What to do
This task calls for copying every line in the data below that contains the word "Tags".

Exercise materials
BEGIN
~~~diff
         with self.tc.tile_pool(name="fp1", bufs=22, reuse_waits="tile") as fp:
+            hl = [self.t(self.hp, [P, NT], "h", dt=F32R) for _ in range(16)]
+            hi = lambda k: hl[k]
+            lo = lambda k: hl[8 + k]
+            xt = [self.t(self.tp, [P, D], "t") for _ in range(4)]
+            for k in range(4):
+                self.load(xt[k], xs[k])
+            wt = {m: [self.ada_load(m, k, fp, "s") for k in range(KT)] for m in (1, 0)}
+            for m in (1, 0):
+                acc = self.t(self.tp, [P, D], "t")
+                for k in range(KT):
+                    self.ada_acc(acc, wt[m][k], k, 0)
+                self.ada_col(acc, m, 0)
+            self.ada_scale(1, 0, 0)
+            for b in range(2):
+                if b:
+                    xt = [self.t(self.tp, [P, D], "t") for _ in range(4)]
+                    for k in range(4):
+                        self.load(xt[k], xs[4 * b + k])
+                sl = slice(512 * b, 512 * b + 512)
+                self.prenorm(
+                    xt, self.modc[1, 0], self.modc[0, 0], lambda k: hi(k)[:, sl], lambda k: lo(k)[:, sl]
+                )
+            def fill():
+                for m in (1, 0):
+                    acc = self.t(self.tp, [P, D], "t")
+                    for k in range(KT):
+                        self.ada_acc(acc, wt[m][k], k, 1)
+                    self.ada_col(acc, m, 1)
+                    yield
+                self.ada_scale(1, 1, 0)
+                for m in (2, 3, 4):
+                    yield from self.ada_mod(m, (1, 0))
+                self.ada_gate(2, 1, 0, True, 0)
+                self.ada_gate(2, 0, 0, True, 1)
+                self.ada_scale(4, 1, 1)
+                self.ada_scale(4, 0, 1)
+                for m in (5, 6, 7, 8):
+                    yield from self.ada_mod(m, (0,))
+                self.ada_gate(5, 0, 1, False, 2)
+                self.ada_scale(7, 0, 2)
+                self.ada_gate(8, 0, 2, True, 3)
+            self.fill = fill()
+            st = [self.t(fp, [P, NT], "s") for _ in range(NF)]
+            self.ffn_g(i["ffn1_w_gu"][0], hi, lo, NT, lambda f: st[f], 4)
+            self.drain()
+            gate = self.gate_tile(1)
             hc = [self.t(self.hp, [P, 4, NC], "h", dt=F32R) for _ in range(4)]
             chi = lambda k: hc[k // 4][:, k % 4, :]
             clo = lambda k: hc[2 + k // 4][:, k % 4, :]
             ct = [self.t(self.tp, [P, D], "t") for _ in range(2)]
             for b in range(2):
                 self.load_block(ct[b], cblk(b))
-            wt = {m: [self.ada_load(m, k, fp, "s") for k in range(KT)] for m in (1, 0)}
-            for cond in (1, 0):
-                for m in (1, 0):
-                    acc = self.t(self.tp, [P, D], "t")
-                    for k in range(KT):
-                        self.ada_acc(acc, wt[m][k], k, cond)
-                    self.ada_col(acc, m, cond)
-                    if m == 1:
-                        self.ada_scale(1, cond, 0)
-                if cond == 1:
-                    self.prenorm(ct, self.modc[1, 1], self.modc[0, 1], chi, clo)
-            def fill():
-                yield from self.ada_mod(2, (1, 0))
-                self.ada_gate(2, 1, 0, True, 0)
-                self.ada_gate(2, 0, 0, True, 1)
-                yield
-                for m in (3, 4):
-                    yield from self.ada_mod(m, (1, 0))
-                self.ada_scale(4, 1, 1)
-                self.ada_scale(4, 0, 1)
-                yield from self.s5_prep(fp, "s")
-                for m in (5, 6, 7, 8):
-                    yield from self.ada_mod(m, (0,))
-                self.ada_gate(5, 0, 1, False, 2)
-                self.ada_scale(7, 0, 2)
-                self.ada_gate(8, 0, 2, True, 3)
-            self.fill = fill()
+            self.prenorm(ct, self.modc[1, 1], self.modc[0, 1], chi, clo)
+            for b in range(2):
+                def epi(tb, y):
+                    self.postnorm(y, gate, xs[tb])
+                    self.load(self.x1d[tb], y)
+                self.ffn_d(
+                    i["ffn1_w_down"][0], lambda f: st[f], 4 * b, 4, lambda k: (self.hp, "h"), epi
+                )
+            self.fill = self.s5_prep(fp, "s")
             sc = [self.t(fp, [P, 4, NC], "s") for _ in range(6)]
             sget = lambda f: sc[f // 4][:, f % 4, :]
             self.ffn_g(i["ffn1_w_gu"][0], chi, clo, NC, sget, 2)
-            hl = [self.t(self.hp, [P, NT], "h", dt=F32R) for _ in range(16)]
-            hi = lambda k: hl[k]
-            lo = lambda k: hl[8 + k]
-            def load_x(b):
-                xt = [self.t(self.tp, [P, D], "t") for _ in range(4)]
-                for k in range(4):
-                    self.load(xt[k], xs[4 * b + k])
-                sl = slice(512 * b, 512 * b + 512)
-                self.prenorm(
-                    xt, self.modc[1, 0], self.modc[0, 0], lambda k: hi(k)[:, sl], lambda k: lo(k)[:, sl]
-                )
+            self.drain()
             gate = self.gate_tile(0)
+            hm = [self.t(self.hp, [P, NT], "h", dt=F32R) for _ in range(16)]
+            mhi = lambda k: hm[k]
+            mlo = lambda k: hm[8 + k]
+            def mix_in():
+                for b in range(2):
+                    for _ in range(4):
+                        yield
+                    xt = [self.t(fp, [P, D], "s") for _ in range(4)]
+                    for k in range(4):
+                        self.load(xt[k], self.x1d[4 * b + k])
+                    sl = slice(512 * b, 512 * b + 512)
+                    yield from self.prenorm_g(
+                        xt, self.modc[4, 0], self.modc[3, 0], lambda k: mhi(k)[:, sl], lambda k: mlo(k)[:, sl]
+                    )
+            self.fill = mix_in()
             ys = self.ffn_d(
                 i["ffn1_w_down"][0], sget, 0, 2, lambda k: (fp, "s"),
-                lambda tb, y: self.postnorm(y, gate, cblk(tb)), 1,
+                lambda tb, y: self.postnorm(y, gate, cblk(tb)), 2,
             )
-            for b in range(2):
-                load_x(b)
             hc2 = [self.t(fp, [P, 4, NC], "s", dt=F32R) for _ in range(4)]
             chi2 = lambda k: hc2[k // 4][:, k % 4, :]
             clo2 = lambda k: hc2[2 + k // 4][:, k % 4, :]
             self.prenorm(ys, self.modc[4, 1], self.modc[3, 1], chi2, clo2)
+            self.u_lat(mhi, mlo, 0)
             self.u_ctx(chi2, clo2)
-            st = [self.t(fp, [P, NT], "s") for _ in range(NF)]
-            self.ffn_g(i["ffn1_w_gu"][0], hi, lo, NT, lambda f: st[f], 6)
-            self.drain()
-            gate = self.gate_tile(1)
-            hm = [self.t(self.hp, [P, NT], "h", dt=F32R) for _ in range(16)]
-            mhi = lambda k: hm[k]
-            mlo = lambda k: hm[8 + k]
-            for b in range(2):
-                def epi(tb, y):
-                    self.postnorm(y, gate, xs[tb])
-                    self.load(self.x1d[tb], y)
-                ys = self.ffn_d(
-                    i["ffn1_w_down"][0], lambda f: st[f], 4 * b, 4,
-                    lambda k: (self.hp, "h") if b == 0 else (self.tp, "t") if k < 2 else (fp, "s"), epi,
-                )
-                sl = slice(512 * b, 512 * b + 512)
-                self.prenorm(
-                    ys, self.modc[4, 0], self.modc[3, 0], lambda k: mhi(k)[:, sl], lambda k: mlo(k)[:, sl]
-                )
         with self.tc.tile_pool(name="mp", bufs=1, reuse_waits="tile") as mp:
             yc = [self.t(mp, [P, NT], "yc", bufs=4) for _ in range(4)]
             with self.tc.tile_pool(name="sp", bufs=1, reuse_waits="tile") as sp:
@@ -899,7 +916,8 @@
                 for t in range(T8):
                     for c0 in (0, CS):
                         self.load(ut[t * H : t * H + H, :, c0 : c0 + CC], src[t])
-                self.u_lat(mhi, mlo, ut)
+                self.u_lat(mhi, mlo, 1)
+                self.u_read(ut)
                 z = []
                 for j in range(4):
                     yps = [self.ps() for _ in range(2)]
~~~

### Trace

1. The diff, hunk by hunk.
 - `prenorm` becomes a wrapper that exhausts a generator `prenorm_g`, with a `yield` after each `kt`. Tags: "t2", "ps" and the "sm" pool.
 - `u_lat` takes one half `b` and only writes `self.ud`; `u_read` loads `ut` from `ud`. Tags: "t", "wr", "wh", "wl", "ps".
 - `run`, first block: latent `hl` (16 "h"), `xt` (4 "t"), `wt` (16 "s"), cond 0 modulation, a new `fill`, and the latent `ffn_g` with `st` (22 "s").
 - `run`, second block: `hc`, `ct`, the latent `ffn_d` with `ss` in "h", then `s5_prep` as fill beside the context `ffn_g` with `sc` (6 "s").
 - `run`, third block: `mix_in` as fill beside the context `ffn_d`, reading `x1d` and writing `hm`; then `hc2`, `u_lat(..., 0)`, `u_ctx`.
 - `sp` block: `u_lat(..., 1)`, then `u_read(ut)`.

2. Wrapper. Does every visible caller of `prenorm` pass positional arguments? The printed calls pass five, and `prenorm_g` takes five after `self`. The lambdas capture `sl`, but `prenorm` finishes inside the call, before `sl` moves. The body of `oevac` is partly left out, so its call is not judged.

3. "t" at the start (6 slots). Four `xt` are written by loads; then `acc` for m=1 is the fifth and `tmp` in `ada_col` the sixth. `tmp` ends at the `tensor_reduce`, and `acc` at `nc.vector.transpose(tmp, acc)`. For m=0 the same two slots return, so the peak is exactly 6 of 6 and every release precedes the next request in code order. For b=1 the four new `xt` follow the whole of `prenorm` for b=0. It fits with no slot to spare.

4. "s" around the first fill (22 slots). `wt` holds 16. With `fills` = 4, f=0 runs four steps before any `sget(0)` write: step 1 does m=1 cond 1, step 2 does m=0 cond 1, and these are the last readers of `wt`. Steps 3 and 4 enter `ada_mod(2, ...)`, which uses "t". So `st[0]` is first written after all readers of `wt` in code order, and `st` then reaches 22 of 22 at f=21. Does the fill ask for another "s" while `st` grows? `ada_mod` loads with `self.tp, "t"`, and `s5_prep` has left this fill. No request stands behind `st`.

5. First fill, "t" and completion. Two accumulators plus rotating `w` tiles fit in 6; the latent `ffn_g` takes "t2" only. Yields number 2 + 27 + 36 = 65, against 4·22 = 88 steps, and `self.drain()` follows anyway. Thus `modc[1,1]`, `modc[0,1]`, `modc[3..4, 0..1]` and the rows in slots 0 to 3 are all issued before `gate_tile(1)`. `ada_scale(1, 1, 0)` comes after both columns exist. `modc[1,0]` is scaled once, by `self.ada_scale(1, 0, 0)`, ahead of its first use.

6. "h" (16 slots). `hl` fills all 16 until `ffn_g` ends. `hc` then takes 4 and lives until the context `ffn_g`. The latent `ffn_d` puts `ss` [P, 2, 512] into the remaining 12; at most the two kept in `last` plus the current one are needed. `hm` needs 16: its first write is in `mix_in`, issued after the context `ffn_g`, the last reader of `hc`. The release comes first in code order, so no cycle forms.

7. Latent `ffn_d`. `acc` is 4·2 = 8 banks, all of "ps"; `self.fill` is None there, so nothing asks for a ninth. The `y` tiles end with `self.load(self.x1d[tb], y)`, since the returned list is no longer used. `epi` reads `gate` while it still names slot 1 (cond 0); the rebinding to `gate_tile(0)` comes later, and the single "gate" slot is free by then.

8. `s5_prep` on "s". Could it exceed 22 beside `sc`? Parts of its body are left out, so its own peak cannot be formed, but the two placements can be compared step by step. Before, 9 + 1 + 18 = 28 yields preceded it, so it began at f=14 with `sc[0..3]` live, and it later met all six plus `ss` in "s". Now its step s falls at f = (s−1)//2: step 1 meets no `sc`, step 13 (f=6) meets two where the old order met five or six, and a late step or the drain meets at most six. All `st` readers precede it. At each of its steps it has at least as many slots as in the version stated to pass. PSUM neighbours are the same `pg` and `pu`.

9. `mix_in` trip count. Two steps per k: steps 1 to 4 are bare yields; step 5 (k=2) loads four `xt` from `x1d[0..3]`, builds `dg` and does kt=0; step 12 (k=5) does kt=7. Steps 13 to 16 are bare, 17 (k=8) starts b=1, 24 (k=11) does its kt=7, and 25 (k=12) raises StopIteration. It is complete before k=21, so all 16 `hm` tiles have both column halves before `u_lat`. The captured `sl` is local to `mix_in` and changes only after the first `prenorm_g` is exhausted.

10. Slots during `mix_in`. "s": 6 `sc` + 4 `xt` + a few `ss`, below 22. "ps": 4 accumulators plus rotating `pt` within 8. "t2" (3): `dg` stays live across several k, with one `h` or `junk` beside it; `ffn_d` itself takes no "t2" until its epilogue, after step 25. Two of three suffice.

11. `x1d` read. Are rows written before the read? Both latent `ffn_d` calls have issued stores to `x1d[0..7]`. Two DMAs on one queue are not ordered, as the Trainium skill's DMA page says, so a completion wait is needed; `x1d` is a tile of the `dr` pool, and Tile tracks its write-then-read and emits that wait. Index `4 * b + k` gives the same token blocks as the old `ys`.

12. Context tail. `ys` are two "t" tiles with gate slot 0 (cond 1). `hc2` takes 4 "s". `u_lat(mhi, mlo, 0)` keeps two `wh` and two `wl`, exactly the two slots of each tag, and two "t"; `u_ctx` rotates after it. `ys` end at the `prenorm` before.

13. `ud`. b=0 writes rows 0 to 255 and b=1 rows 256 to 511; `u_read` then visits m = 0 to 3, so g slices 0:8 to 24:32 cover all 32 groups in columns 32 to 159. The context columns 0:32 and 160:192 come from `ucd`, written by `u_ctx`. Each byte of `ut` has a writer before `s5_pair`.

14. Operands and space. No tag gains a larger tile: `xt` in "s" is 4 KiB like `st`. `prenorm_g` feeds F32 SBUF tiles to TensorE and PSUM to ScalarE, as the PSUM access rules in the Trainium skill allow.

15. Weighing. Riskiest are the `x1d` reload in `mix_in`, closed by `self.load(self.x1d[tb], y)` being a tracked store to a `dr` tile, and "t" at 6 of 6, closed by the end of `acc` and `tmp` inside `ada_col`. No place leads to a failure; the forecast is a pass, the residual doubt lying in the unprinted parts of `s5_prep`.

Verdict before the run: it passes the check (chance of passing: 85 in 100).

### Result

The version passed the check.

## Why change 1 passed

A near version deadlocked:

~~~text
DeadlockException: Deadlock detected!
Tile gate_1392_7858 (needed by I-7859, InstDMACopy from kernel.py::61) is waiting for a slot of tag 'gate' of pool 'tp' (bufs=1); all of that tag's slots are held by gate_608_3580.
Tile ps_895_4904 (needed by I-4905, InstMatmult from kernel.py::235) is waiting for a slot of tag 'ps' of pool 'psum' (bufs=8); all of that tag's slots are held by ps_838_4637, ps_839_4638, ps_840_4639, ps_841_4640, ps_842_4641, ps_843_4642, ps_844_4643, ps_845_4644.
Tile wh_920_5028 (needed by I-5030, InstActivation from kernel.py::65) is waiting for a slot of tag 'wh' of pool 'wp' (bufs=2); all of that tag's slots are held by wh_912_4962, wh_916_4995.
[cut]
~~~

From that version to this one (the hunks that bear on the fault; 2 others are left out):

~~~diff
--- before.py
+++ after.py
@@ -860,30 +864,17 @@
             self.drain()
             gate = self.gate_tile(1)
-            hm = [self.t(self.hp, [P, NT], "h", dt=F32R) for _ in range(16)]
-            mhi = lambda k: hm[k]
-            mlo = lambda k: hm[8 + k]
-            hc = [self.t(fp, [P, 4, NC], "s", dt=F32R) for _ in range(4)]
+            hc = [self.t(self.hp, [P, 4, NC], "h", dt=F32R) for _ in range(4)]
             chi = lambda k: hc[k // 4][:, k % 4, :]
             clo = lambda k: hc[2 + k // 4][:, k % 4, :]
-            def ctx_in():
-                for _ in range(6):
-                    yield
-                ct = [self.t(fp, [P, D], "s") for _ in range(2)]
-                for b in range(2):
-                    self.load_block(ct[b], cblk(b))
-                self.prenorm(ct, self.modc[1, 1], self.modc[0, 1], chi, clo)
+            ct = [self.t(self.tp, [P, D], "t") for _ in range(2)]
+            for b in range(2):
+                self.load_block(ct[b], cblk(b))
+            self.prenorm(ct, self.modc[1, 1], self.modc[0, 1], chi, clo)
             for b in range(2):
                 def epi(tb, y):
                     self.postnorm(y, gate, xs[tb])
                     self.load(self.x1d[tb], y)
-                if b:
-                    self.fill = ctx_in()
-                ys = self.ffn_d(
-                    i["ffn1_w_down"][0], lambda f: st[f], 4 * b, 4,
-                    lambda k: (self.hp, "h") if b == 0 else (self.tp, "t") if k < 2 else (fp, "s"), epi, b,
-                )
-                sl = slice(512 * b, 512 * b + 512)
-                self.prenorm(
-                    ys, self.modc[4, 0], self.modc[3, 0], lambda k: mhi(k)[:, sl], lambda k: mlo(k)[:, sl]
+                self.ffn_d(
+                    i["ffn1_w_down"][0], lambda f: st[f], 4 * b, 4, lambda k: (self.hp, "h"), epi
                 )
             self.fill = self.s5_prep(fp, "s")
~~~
END
Solution for this task
 - `prenorm` becomes a wrapper that exhausts a generator `prenorm_g`, with a `yield` after each `kt`. Tags: "t2", "ps" and the "sm" pool.
 - `u_lat` takes one half `b` and only writes `self.ud`; `u_read` loads `ut` from `ud`. Tags: "t", "wr", "wh", "wl", "ps".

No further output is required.